• SUPPLIED RECORDS
---

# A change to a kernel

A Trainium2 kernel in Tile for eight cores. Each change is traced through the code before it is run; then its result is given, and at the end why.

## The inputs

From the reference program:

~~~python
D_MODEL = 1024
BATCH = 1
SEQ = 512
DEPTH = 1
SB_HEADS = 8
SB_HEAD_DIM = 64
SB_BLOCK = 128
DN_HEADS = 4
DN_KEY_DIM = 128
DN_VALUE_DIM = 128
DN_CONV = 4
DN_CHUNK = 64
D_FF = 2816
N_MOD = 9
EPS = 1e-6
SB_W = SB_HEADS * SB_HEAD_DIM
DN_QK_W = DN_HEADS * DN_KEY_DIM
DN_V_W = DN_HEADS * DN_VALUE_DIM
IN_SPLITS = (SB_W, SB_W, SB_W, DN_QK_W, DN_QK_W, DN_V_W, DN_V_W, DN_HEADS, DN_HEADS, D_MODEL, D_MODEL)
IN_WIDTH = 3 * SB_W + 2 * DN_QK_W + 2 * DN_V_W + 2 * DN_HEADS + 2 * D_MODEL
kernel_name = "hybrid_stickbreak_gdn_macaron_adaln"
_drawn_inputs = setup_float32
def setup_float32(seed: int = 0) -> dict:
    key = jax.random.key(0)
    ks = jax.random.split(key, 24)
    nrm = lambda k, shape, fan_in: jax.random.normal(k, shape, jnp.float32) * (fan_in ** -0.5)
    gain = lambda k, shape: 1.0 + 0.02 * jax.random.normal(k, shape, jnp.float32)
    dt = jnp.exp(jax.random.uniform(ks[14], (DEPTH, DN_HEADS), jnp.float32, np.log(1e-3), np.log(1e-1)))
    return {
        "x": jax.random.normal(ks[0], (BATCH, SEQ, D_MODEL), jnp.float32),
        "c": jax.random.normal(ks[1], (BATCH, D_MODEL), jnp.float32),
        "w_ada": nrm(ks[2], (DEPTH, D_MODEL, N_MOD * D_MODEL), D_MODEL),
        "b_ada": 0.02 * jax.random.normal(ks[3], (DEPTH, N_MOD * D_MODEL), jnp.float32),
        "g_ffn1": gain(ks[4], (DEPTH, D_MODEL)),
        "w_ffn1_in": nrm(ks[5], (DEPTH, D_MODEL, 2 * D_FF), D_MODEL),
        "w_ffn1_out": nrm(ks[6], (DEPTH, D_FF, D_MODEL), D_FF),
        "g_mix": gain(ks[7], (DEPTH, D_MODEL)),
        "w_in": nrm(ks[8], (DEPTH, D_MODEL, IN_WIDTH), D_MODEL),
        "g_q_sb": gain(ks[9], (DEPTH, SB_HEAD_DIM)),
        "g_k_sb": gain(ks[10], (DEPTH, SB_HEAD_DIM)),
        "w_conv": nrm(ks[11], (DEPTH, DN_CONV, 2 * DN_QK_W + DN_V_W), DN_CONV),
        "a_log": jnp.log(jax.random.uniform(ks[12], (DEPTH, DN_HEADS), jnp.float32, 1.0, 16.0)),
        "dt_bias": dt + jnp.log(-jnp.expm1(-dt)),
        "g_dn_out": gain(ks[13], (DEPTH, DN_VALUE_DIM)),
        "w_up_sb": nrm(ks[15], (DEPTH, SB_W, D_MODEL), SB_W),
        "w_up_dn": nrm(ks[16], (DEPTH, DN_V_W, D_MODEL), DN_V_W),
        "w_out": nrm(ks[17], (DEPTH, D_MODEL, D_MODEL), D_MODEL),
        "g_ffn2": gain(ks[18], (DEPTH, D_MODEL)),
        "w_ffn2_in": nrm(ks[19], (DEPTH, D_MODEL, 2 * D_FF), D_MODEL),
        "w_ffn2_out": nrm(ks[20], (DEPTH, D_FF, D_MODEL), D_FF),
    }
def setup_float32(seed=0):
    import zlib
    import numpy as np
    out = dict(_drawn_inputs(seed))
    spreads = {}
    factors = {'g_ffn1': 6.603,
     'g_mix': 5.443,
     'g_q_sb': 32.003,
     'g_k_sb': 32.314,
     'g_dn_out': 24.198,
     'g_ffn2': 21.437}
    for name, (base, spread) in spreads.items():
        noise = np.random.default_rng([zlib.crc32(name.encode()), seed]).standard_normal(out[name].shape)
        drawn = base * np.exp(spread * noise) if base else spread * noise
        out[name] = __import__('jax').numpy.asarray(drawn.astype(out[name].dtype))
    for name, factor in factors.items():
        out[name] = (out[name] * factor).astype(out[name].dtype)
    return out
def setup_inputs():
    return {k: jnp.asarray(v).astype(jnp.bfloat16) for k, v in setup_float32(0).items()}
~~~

---

After reading through the material, report every line that holds "numpy".

• SOLVED EXERCISE
    import numpy as np
        out[name] = __import__('jax').numpy.asarray(drawn.astype(out[name].dtype))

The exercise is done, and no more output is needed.